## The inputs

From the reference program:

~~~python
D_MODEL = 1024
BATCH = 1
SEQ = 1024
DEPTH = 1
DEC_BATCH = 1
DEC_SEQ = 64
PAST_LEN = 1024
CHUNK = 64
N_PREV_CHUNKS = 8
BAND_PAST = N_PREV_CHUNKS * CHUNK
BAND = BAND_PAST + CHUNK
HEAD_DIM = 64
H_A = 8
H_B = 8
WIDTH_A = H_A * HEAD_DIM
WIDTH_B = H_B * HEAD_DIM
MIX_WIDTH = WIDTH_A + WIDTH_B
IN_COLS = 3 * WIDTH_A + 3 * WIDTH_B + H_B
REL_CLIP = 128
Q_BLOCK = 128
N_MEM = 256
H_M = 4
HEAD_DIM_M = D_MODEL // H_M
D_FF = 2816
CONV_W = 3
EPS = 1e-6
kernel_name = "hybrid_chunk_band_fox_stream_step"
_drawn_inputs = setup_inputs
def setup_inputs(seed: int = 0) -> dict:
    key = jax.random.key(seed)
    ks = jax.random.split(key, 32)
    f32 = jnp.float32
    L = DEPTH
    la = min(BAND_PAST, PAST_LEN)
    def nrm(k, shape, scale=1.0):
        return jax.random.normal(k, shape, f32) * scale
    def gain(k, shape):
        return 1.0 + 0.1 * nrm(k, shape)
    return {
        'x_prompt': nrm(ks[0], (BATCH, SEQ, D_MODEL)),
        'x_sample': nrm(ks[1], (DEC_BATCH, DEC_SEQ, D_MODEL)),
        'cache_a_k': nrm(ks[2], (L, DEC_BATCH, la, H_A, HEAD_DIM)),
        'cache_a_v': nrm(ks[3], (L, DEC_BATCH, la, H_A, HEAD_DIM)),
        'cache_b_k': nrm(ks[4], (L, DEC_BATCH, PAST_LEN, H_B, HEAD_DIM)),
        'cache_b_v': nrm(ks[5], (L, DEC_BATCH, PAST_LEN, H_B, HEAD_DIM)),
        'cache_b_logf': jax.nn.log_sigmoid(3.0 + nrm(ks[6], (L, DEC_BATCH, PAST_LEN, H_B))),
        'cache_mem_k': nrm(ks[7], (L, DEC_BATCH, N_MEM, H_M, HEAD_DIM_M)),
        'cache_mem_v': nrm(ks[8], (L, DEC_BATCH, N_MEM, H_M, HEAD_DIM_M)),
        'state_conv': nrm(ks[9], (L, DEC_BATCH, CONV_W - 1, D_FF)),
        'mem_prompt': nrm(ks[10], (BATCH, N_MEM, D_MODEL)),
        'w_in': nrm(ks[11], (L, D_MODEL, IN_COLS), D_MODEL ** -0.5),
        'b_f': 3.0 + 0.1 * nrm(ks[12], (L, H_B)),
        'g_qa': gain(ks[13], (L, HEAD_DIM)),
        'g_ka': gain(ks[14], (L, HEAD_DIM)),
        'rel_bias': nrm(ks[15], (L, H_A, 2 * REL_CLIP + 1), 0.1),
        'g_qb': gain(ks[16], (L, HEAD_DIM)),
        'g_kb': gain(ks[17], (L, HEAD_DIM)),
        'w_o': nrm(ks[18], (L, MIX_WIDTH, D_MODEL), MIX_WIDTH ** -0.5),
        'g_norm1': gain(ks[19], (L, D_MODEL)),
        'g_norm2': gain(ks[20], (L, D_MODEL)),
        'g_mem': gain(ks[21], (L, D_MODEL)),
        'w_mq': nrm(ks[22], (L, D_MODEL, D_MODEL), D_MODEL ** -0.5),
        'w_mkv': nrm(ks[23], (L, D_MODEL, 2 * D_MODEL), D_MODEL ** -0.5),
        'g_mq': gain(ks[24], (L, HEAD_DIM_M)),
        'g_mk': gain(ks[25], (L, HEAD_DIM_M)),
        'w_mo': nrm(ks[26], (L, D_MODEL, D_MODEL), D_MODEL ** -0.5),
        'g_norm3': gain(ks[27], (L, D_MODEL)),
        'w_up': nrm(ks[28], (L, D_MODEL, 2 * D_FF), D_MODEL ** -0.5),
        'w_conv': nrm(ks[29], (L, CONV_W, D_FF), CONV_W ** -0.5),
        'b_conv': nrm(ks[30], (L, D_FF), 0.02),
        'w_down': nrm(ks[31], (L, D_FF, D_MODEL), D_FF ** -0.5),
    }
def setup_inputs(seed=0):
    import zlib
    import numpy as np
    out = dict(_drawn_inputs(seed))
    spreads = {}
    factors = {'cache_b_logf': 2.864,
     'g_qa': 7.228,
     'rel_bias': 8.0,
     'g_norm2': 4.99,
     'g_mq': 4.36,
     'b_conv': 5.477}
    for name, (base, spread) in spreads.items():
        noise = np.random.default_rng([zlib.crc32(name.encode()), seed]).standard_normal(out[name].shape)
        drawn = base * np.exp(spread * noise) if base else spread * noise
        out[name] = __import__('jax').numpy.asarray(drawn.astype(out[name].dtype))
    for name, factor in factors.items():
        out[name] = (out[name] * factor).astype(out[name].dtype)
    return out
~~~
* * * *
:: Action item ::
The answer must be the full listing, repeated exactly.

:: Expected answer ::
## The inputs

From the reference program:

~~~python
D_MODEL = 1024
BATCH = 1
SEQ = 1024
DEPTH = 1
DEC_BATCH = 1
DEC_SEQ = 64
PAST_LEN = 1024
CHUNK = 64
N_PREV_CHUNKS = 8
BAND_PAST = N_PREV_CHUNKS * CHUNK
BAND = BAND_PAST + CHUNK
HEAD_DIM = 64
H_A = 8
H_B = 8
WIDTH_A = H_A * HEAD_DIM
WIDTH_B = H_B * HEAD_DIM
MIX_WIDTH = WIDTH_A + WIDTH_B
IN_COLS = 3 * WIDTH_A + 3 * WIDTH_B + H_B
REL_CLIP = 128
Q_BLOCK = 128
N_MEM = 256
H_M = 4
HEAD_DIM_M = D_MODEL // H_M
D_FF = 2816
CONV_W = 3
EPS = 1e-6
kernel_name = "hybrid_chunk_band_fox_stream_step"
_drawn_inputs = setup_inputs
def setup_inputs(seed: int = 0) -> dict:
    key = jax.random.key(seed)
    ks = jax.random.split(key, 32)
    f32 = jnp.float32
    L = DEPTH
    la = min(BAND_PAST, PAST_LEN)
    def nrm(k, shape, scale=1.0):
        return jax.random.normal(k, shape, f32) * scale
    def gain(k, shape):
        return 1.0 + 0.1 * nrm(k, shape)
    return {
        'x_prompt': nrm(ks[0], (BATCH, SEQ, D_MODEL)),
        'x_sample': nrm(ks[1], (DEC_BATCH, DEC_SEQ, D_MODEL)),
        'cache_a_k': nrm(ks[2], (L, DEC_BATCH, la, H_A, HEAD_DIM)),
        'cache_a_v': nrm(ks[3], (L, DEC_BATCH, la, H_A, HEAD_DIM)),
        'cache_b_k': nrm(ks[4], (L, DEC_BATCH, PAST_LEN, H_B, HEAD_DIM)),
        'cache_b_v': nrm(ks[5], (L, DEC_BATCH, PAST_LEN, H_B, HEAD_DIM)),
        'cache_b_logf': jax.nn.log_sigmoid(3.0 + nrm(ks[6], (L, DEC_BATCH, PAST_LEN, H_B))),
        'cache_mem_k': nrm(ks[7], (L, DEC_BATCH, N_MEM, H_M, HEAD_DIM_M)),
        'cache_mem_v': nrm(ks[8], (L, DEC_BATCH, N_MEM, H_M, HEAD_DIM_M)),
        'state_conv': nrm(ks[9], (L, DEC_BATCH, CONV_W - 1, D_FF)),
        'mem_prompt': nrm(ks[10], (BATCH, N_MEM, D_MODEL)),
        'w_in': nrm(ks[11], (L, D_MODEL, IN_COLS), D_MODEL ** -0.5),
        'b_f': 3.0 + 0.1 * nrm(ks[12], (L, H_B)),
        'g_qa': gain(ks[13], (L, HEAD_DIM)),
        'g_ka': gain(ks[14], (L, HEAD_DIM)),
        'rel_bias': nrm(ks[15], (L, H_A, 2 * REL_CLIP + 1), 0.1),
        'g_qb': gain(ks[16], (L, HEAD_DIM)),
        'g_kb': gain(ks[17], (L, HEAD_DIM)),
        'w_o': nrm(ks[18], (L, MIX_WIDTH, D_MODEL), MIX_WIDTH ** -0.5),
        'g_norm1': gain(ks[19], (L, D_MODEL)),
        'g_norm2': gain(ks[20], (L, D_MODEL)),
        'g_mem': gain(ks[21], (L, D_MODEL)),
        'w_mq': nrm(ks[22], (L, D_MODEL, D_MODEL), D_MODEL ** -0.5),
        'w_mkv': nrm(ks[23], (L, D_MODEL, 2 * D_MODEL), D_MODEL ** -0.5),
        'g_mq': gain(ks[24], (L, HEAD_DIM_M)),
        'g_mk': gain(ks[25], (L, HEAD_DIM_M)),
        'w_mo': nrm(ks[26], (L, D_MODEL, D_MODEL), D_MODEL ** -0.5),
        'g_norm3': gain(ks[27], (L, D_MODEL)),
        'w_up': nrm(ks[28], (L, D_MODEL, 2 * D_FF), D_MODEL ** -0.5),
        'w_conv': nrm(ks[29], (L, CONV_W, D_FF), CONV_W ** -0.5),
        'b_conv': nrm(ks[30], (L, D_FF), 0.02),
        'w_down': nrm(ks[31], (L, D_FF, D_MODEL), D_FF ** -0.5),
    }
def setup_inputs(seed=0):
    import zlib
    import numpy as np
    out = dict(_drawn_inputs(seed))
    spreads = {}
    factors = {'cache_b_logf': 2.864,
     'g_qa': 7.228,
     'rel_bias': 8.0,
     'g_norm2': 4.99,
     'g_mq': 4.36,
     'b_conv': 5.477}
    for name, (base, spread) in spreads.items():
        noise = np.random.default_rng([zlib.crc32(name.encode()), seed]).standard_normal(out[name].shape)
        drawn = base * np.exp(spread * noise) if base else spread * noise
        out[name] = __import__('jax').numpy.asarray(drawn.astype(out[name].dtype))
    for name, factor in factors.items():
        out[name] = (out[name] * factor).astype(out[name].dtype)
    return out
~~~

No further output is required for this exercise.